→ Problem: The whole listing needs to be restated word for word.

→ Recorded data:
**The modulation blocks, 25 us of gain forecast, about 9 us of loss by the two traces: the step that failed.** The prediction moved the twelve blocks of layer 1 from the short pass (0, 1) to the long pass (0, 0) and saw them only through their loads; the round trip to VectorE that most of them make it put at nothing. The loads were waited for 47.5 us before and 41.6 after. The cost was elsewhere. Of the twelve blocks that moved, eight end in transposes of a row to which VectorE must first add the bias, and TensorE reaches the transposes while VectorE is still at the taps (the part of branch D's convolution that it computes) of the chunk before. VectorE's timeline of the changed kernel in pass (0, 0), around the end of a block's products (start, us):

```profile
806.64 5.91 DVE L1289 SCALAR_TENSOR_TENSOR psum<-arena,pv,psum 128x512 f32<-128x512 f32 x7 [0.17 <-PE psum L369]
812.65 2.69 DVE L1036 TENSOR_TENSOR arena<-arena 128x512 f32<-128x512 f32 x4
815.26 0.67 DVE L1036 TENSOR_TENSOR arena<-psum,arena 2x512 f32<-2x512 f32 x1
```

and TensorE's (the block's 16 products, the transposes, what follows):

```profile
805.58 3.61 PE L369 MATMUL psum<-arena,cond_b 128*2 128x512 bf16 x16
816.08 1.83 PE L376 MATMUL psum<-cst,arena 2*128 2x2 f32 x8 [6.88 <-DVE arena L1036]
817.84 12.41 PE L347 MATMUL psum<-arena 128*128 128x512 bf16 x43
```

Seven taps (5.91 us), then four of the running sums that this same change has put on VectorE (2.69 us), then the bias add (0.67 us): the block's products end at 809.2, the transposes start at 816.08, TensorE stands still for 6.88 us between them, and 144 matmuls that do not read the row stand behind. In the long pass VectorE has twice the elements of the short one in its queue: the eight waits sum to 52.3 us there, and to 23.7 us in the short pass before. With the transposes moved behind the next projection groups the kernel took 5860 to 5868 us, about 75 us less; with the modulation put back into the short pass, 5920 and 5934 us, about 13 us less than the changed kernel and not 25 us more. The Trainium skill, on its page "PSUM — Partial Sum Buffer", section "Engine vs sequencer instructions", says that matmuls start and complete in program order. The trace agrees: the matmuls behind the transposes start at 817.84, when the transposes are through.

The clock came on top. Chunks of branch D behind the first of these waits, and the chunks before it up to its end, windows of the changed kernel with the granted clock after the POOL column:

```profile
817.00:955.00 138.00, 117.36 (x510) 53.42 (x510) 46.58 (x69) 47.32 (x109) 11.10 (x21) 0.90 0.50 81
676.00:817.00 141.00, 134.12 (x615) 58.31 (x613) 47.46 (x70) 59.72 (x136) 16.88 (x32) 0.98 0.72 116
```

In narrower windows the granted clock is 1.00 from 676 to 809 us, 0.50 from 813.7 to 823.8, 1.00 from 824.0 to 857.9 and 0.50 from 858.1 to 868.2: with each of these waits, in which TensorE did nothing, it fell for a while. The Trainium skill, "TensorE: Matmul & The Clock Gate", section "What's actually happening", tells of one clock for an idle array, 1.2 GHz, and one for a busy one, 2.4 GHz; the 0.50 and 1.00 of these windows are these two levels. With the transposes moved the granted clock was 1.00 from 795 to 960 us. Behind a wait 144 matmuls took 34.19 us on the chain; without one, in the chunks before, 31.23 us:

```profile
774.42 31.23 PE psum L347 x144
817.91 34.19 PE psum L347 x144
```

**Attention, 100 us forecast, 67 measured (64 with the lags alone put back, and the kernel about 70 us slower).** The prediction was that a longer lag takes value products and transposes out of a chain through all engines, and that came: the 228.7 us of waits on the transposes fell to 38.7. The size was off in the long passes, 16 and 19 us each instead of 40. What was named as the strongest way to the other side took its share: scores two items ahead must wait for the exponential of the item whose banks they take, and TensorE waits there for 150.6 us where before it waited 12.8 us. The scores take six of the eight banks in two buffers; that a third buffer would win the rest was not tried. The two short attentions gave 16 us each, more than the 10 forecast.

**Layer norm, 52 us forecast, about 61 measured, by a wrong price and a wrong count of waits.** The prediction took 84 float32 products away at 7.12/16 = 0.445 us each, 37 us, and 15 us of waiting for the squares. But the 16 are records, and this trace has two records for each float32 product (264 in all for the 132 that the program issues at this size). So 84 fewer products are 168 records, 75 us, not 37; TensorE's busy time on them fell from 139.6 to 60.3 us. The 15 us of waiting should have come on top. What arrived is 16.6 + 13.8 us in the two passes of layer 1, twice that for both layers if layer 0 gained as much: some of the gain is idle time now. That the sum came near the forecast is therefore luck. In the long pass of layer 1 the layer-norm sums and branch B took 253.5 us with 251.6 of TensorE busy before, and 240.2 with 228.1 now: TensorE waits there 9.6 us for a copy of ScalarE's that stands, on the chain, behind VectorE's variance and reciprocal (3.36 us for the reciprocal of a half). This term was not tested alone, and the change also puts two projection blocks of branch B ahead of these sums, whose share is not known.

→ Solved problem:
**The modulation blocks, 25 us of gain forecast, about 9 us of loss by the two traces: the step that failed.** The prediction moved the twelve blocks of layer 1 from the short pass (0, 1) to the long pass (0, 0) and saw them only through their loads; the round trip to VectorE that most of them make it put at nothing. The loads were waited for 47.5 us before and 41.6 after. The cost was elsewhere. Of the twelve blocks that moved, eight end in transposes of a row to which VectorE must first add the bias, and TensorE reaches the transposes while VectorE is still at the taps (the part of branch D's convolution that it computes) of the chunk before. VectorE's timeline of the changed kernel in pass (0, 0), around the end of a block's products (start, us):

```profile
806.64 5.91 DVE L1289 SCALAR_TENSOR_TENSOR psum<-arena,pv,psum 128x512 f32<-128x512 f32 x7 [0.17 <-PE psum L369]
812.65 2.69 DVE L1036 TENSOR_TENSOR arena<-arena 128x512 f32<-128x512 f32 x4
815.26 0.67 DVE L1036 TENSOR_TENSOR arena<-psum,arena 2x512 f32<-2x512 f32 x1
```

and TensorE's (the block's 16 products, the transposes, what follows):

```profile
805.58 3.61 PE L369 MATMUL psum<-arena,cond_b 128*2 128x512 bf16 x16
816.08 1.83 PE L376 MATMUL psum<-cst,arena 2*128 2x2 f32 x8 [6.88 <-DVE arena L1036]
817.84 12.41 PE L347 MATMUL psum<-arena 128*128 128x512 bf16 x43
```

Seven taps (5.91 us), then four of the running sums that this same change has put on VectorE (2.69 us), then the bias add (0.67 us): the block's products end at 809.2, the transposes start at 816.08, TensorE stands still for 6.88 us between them, and 144 matmuls that do not read the row stand behind. In the long pass VectorE has twice the elements of the short one in its queue: the eight waits sum to 52.3 us there, and to 23.7 us in the short pass before. With the transposes moved behind the next projection groups the kernel took 5860 to 5868 us, about 75 us less; with the modulation put back into the short pass, 5920 and 5934 us, about 13 us less than the changed kernel and not 25 us more. The Trainium skill, on its page "PSUM — Partial Sum Buffer", section "Engine vs sequencer instructions", says that matmuls start and complete in program order. The trace agrees: the matmuls behind the transposes start at 817.84, when the transposes are through.

The clock came on top. Chunks of branch D behind the first of these waits, and the chunks before it up to its end, windows of the changed kernel with the granted clock after the POOL column:

```profile
817.00:955.00 138.00, 117.36 (x510) 53.42 (x510) 46.58 (x69) 47.32 (x109) 11.10 (x21) 0.90 0.50 81
676.00:817.00 141.00, 134.12 (x615) 58.31 (x613) 47.46 (x70) 59.72 (x136) 16.88 (x32) 0.98 0.72 116
```

In narrower windows the granted clock is 1.00 from 676 to 809 us, 0.50 from 813.7 to 823.8, 1.00 from 824.0 to 857.9 and 0.50 from 858.1 to 868.2: with each of these waits, in which TensorE did nothing, it fell for a while. The Trainium skill, "TensorE: Matmul & The Clock Gate", section "What's actually happening", tells of one clock for an idle array, 1.2 GHz, and one for a busy one, 2.4 GHz; the 0.50 and 1.00 of these windows are these two levels. With the transposes moved the granted clock was 1.00 from 795 to 960 us. Behind a wait 144 matmuls took 34.19 us on the chain; without one, in the chunks before, 31.23 us:

```profile
774.42 31.23 PE psum L347 x144
817.91 34.19 PE psum L347 x144
```

**Attention, 100 us forecast, 67 measured (64 with the lags alone put back, and the kernel about 70 us slower).** The prediction was that a longer lag takes value products and transposes out of a chain through all engines, and that came: the 228.7 us of waits on the transposes fell to 38.7. The size was off in the long passes, 16 and 19 us each instead of 40. What was named as the strongest way to the other side took its share: scores two items ahead must wait for the exponential of the item whose banks they take, and TensorE waits there for 150.6 us where before it waited 12.8 us. The scores take six of the eight banks in two buffers; that a third buffer would win the rest was not tried. The two short attentions gave 16 us each, more than the 10 forecast.

**Layer norm, 52 us forecast, about 61 measured, by a wrong price and a wrong count of waits.** The prediction took 84 float32 products away at 7.12/16 = 0.445 us each, 37 us, and 15 us of waiting for the squares. But the 16 are records, and this trace has two records for each float32 product (264 in all for the 132 that the program issues at this size). So 84 fewer products are 168 records, 75 us, not 37; TensorE's busy time on them fell from 139.6 to 60.3 us. The 15 us of waiting should have come on top. What arrived is 16.6 + 13.8 us in the two passes of layer 1, twice that for both layers if layer 0 gained as much: some of the gain is idle time now. That the sum came near the forecast is therefore luck. In the long pass of layer 1 the layer-norm sums and branch B took 253.5 us with 251.6 of TensorE busy before, and 240.2 with 228.1 now: TensorE waits there 9.6 us for a copy of ScalarE's that stands, on the chain, behind VectorE's variance and reciprocal (3.36 us for the reciprocal of a half). This term was not tested alone, and the change also puts two projection blocks of branch B ahead of these sums, whose share is not known.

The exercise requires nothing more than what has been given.